▸ Exercise aim:
Report the number of lines in the records below that hold "forecast", and leave out everything else.

***

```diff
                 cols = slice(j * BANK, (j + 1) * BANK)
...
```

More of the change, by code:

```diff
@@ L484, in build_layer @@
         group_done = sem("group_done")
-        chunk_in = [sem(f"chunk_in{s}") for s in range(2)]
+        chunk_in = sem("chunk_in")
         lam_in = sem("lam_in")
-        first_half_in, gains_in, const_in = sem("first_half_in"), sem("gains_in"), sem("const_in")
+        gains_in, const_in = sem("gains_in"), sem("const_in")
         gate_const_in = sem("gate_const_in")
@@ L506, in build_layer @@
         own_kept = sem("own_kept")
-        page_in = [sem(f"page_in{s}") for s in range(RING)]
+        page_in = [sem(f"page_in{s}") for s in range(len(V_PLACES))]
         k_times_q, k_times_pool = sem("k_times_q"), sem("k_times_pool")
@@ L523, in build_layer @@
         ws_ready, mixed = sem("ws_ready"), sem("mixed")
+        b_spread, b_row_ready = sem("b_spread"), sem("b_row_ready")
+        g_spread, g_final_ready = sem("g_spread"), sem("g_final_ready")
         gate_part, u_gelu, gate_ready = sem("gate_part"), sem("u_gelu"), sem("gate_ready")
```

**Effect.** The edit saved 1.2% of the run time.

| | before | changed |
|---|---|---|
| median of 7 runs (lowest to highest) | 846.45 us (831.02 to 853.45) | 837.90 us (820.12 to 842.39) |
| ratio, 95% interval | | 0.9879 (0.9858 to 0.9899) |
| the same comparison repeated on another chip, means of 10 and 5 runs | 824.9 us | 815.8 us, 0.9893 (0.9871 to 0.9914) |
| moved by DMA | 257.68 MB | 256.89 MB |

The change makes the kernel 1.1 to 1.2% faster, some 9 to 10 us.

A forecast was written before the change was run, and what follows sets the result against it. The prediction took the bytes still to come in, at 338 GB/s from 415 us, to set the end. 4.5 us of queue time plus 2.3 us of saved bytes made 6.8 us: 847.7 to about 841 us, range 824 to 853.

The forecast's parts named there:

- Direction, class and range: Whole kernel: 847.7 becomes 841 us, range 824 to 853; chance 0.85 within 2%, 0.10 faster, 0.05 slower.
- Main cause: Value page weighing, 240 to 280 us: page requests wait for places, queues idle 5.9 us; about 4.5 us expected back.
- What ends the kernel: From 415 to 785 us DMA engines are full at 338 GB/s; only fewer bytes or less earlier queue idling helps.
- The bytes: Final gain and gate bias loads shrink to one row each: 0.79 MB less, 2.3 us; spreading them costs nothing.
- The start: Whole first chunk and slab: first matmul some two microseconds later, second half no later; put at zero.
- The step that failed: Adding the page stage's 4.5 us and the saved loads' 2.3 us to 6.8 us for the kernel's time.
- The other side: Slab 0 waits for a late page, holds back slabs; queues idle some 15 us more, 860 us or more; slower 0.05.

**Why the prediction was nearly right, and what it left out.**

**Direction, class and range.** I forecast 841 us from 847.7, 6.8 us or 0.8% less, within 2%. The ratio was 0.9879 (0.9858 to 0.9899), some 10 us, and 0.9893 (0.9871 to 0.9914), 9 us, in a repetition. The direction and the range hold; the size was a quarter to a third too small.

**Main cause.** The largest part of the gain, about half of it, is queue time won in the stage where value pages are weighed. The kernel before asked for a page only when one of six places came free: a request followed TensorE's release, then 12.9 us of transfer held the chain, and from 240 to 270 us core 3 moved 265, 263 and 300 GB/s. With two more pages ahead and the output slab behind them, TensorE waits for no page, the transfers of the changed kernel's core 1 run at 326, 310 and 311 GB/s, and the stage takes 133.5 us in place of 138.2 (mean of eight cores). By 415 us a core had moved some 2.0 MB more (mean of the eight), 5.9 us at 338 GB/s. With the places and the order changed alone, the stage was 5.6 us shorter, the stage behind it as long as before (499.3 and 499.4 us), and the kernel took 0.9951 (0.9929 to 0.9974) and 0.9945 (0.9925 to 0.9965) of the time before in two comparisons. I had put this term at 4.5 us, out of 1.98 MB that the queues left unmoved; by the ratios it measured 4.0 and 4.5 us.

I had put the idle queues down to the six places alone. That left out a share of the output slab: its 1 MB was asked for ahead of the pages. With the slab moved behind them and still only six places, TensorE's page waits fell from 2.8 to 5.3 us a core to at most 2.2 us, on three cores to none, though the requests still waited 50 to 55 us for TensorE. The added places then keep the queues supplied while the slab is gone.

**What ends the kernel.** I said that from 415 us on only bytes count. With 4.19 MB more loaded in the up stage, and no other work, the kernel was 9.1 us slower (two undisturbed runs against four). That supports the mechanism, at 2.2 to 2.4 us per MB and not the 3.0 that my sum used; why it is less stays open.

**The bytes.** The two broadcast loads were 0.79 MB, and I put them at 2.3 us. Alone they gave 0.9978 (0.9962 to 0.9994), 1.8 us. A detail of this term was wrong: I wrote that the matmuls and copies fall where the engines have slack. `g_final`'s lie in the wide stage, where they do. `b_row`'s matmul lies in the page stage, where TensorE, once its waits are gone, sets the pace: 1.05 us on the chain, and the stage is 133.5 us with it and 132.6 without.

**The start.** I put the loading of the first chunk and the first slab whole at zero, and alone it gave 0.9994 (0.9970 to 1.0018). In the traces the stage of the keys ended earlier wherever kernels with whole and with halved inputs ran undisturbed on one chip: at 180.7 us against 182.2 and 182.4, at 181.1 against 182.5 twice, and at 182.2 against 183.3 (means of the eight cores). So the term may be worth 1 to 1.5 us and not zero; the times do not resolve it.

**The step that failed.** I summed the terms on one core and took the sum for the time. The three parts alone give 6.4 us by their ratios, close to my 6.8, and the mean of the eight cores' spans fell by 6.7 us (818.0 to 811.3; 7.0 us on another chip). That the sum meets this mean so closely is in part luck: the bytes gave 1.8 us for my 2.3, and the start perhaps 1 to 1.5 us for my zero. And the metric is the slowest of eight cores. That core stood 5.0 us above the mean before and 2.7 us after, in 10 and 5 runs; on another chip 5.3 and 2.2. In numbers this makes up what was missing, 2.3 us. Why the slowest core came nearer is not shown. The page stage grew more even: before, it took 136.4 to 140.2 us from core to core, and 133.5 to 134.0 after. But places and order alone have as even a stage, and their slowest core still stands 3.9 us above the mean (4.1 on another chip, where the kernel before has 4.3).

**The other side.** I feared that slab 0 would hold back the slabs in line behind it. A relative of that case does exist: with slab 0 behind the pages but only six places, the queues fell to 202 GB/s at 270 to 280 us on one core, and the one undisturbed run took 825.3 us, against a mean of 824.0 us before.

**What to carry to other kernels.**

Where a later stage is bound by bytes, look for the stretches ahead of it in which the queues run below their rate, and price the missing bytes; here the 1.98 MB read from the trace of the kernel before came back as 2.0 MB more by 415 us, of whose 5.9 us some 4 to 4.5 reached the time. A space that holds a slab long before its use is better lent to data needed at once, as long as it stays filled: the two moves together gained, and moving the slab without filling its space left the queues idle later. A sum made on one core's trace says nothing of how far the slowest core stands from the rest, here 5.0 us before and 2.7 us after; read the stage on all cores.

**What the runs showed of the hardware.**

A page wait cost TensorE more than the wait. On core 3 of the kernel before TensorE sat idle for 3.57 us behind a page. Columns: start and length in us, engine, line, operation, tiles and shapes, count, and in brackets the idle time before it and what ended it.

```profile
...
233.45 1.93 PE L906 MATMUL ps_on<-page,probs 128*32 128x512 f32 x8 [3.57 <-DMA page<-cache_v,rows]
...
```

***

▸ Reply to the exercise:
3